• **Exercise inputs**:
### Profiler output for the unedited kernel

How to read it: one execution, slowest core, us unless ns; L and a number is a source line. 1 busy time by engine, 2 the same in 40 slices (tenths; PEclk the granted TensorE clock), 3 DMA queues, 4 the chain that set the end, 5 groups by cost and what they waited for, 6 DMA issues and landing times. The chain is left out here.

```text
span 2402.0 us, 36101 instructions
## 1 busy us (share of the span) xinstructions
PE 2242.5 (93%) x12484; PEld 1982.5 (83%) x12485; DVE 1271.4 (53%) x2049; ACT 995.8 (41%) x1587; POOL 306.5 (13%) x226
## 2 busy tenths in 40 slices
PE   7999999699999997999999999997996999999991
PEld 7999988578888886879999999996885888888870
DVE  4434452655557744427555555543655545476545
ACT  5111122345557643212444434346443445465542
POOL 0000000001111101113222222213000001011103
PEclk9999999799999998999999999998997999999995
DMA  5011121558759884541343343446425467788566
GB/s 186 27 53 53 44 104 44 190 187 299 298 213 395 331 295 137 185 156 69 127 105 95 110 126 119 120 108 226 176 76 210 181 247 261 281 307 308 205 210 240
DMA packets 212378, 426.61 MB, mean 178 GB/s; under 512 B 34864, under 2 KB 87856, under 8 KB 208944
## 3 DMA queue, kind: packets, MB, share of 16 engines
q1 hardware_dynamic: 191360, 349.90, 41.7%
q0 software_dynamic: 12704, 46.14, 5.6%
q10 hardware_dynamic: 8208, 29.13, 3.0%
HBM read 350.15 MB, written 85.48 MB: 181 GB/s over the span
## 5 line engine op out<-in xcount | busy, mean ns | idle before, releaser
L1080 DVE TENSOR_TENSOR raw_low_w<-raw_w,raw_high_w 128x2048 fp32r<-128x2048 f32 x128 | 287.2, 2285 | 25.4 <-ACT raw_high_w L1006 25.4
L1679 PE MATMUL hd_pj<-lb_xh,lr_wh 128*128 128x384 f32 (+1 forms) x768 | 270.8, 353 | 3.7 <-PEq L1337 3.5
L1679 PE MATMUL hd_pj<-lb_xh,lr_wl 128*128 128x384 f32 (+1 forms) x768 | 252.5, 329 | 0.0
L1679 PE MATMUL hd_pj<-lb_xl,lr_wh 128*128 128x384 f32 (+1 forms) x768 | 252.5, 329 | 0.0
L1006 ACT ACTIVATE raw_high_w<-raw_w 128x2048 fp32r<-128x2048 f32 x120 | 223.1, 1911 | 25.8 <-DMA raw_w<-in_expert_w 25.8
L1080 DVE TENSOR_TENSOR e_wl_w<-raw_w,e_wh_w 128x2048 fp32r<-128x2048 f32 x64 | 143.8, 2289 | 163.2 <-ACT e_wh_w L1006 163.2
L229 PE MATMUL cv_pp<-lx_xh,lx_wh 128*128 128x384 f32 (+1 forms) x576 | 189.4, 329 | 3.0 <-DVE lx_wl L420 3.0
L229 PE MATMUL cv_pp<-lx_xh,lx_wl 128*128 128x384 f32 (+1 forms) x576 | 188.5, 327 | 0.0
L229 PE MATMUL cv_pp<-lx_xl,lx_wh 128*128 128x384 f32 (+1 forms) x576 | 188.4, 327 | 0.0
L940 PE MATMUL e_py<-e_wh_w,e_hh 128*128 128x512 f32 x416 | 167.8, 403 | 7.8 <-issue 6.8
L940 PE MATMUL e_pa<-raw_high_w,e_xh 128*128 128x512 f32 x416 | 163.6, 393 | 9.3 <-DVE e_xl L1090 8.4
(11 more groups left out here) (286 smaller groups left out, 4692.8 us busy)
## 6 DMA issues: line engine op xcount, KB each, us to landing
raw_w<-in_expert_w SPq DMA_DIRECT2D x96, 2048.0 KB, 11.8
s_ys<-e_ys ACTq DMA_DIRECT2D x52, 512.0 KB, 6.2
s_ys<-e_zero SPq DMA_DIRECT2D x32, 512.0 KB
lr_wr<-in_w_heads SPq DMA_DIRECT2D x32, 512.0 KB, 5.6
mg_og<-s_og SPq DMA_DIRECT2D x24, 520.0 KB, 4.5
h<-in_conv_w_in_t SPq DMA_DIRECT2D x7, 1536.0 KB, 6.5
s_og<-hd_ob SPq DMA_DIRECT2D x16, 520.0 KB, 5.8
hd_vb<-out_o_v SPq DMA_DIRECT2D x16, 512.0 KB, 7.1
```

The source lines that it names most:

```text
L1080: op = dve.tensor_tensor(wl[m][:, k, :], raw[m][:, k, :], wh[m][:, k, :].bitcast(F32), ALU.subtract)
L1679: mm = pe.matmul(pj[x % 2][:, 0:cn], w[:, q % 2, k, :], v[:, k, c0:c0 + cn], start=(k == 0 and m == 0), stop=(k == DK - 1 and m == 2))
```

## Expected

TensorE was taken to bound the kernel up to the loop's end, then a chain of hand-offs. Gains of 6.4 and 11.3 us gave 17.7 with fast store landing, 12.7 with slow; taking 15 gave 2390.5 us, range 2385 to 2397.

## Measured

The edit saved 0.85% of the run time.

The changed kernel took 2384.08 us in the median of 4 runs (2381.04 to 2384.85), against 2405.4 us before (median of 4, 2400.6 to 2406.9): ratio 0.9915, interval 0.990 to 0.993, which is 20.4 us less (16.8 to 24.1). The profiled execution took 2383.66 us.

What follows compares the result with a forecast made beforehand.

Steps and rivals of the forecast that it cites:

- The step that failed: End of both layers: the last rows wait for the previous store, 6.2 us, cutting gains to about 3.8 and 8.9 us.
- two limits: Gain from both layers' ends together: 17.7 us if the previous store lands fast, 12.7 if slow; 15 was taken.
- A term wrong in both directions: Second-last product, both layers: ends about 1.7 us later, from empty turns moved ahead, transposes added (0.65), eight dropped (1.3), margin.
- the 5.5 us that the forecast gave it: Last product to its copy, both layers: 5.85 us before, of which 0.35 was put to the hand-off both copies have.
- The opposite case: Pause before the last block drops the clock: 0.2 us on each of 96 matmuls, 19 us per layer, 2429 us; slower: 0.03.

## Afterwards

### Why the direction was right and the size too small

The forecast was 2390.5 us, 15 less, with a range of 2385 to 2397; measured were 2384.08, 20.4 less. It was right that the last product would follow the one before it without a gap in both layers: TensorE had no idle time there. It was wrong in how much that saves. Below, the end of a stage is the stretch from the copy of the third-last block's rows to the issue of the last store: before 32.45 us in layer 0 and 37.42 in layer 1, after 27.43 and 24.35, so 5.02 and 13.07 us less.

• **Exercise description**:
Write the entries out again exactly.

• **The answer**:
### Profiler output for the unedited kernel

How to read it: one execution, slowest core, us unless ns; L and a number is a source line. 1 busy time by engine, 2 the same in 40 slices (tenths; PEclk the granted TensorE clock), 3 DMA queues, 4 the chain that set the end, 5 groups by cost and what they waited for, 6 DMA issues and landing times. The chain is left out here.

```text
span 2402.0 us, 36101 instructions
## 1 busy us (share of the span) xinstructions
PE 2242.5 (93%) x12484; PEld 1982.5 (83%) x12485; DVE 1271.4 (53%) x2049; ACT 995.8 (41%) x1587; POOL 306.5 (13%) x226
## 2 busy tenths in 40 slices
PE   7999999699999997999999999997996999999991
PEld 7999988578888886879999999996885888888870
DVE  4434452655557744427555555543655545476545
ACT  5111122345557643212444434346443445465542
POOL 0000000001111101113222222213000001011103
PEclk9999999799999998999999999998997999999995
DMA  5011121558759884541343343446425467788566
GB/s 186 27 53 53 44 104 44 190 187 299 298 213 395 331 295 137 185 156 69 127 105 95 110 126 119 120 108 226 176 76 210 181 247 261 281 307 308 205 210 240
DMA packets 212378, 426.61 MB, mean 178 GB/s; under 512 B 34864, under 2 KB 87856, under 8 KB 208944
## 3 DMA queue, kind: packets, MB, share of 16 engines
q1 hardware_dynamic: 191360, 349.90, 41.7%
q0 software_dynamic: 12704, 46.14, 5.6%
q10 hardware_dynamic: 8208, 29.13, 3.0%
HBM read 350.15 MB, written 85.48 MB: 181 GB/s over the span
## 5 line engine op out<-in xcount | busy, mean ns | idle before, releaser
L1080 DVE TENSOR_TENSOR raw_low_w<-raw_w,raw_high_w 128x2048 fp32r<-128x2048 f32 x128 | 287.2, 2285 | 25.4 <-ACT raw_high_w L1006 25.4
L1679 PE MATMUL hd_pj<-lb_xh,lr_wh 128*128 128x384 f32 (+1 forms) x768 | 270.8, 353 | 3.7 <-PEq L1337 3.5
L1679 PE MATMUL hd_pj<-lb_xh,lr_wl 128*128 128x384 f32 (+1 forms) x768 | 252.5, 329 | 0.0
L1679 PE MATMUL hd_pj<-lb_xl,lr_wh 128*128 128x384 f32 (+1 forms) x768 | 252.5, 329 | 0.0
L1006 ACT ACTIVATE raw_high_w<-raw_w 128x2048 fp32r<-128x2048 f32 x120 | 223.1, 1911 | 25.8 <-DMA raw_w<-in_expert_w 25.8
L1080 DVE TENSOR_TENSOR e_wl_w<-raw_w,e_wh_w 128x2048 fp32r<-128x2048 f32 x64 | 143.8, 2289 | 163.2 <-ACT e_wh_w L1006 163.2
L229 PE MATMUL cv_pp<-lx_xh,lx_wh 128*128 128x384 f32 (+1 forms) x576 | 189.4, 329 | 3.0 <-DVE lx_wl L420 3.0
L229 PE MATMUL cv_pp<-lx_xh,lx_wl 128*128 128x384 f32 (+1 forms) x576 | 188.5, 327 | 0.0
L229 PE MATMUL cv_pp<-lx_xl,lx_wh 128*128 128x384 f32 (+1 forms) x576 | 188.4, 327 | 0.0
L940 PE MATMUL e_py<-e_wh_w,e_hh 128*128 128x512 f32 x416 | 167.8, 403 | 7.8 <-issue 6.8
L940 PE MATMUL e_pa<-raw_high_w,e_xh 128*128 128x512 f32 x416 | 163.6, 393 | 9.3 <-DVE e_xl L1090 8.4
(11 more groups left out here) (286 smaller groups left out, 4692.8 us busy)
## 6 DMA issues: line engine op xcount, KB each, us to landing
raw_w<-in_expert_w SPq DMA_DIRECT2D x96, 2048.0 KB, 11.8
s_ys<-e_ys ACTq DMA_DIRECT2D x52, 512.0 KB, 6.2
s_ys<-e_zero SPq DMA_DIRECT2D x32, 512.0 KB
lr_wr<-in_w_heads SPq DMA_DIRECT2D x32, 512.0 KB, 5.6
mg_og<-s_og SPq DMA_DIRECT2D x24, 520.0 KB, 4.5
h<-in_conv_w_in_t SPq DMA_DIRECT2D x7, 1536.0 KB, 6.5
s_og<-hd_ob SPq DMA_DIRECT2D x16, 520.0 KB, 5.8
hd_vb<-out_o_v SPq DMA_DIRECT2D x16, 512.0 KB, 7.1
```

The source lines that it names most:

```text
L1080: op = dve.tensor_tensor(wl[m][:, k, :], raw[m][:, k, :], wh[m][:, k, :].bitcast(F32), ALU.subtract)
L1679: mm = pe.matmul(pj[x % 2][:, 0:cn], w[:, q % 2, k, :], v[:, k, c0:c0 + cn], start=(k == 0 and m == 0), stop=(k == DK - 1 and m == 2))
```

## Expected

TensorE was taken to bound the kernel up to the loop's end, then a chain of hand-offs. Gains of 6.4 and 11.3 us gave 17.7 with fast store landing, 12.7 with slow; taking 15 gave 2390.5 us, range 2385 to 2397.

## Measured

The edit saved 0.85% of the run time.

The changed kernel took 2384.08 us in the median of 4 runs (2381.04 to 2384.85), against 2405.4 us before (median of 4, 2400.6 to 2406.9): ratio 0.9915, interval 0.990 to 0.993, which is 20.4 us less (16.8 to 24.1). The profiled execution took 2383.66 us.

What follows compares the result with a forecast made beforehand.

Steps and rivals of the forecast that it cites:

- The step that failed: End of both layers: the last rows wait for the previous store, 6.2 us, cutting gains to about 3.8 and 8.9 us.
- two limits: Gain from both layers' ends together: 17.7 us if the previous store lands fast, 12.7 if slow; 15 was taken.
- A term wrong in both directions: Second-last product, both layers: ends about 1.7 us later, from empty turns moved ahead, transposes added (0.65), eight dropped (1.3), margin.
- the 5.5 us that the forecast gave it: Last product to its copy, both layers: 5.85 us before, of which 0.35 was put to the hand-off both copies have.
- The opposite case: Pause before the last block drops the clock: 0.2 us on each of 96 matmuls, 19 us per layer, 2429 us; slower: 0.03.

## Afterwards

### Why the direction was right and the size too small

The forecast was 2390.5 us, 15 less, with a range of 2385 to 2397; measured were 2384.08, 20.4 less. It was right that the last product would follow the one before it without a gap in both layers: TensorE had no idle time there. It was wrong in how much that saves. Below, the end of a stage is the stretch from the copy of the third-last block's rows to the issue of the last store: before 32.45 us in layer 0 and 37.42 in layer 1, after 27.43 and 24.35, so 5.02 and 13.07 us less.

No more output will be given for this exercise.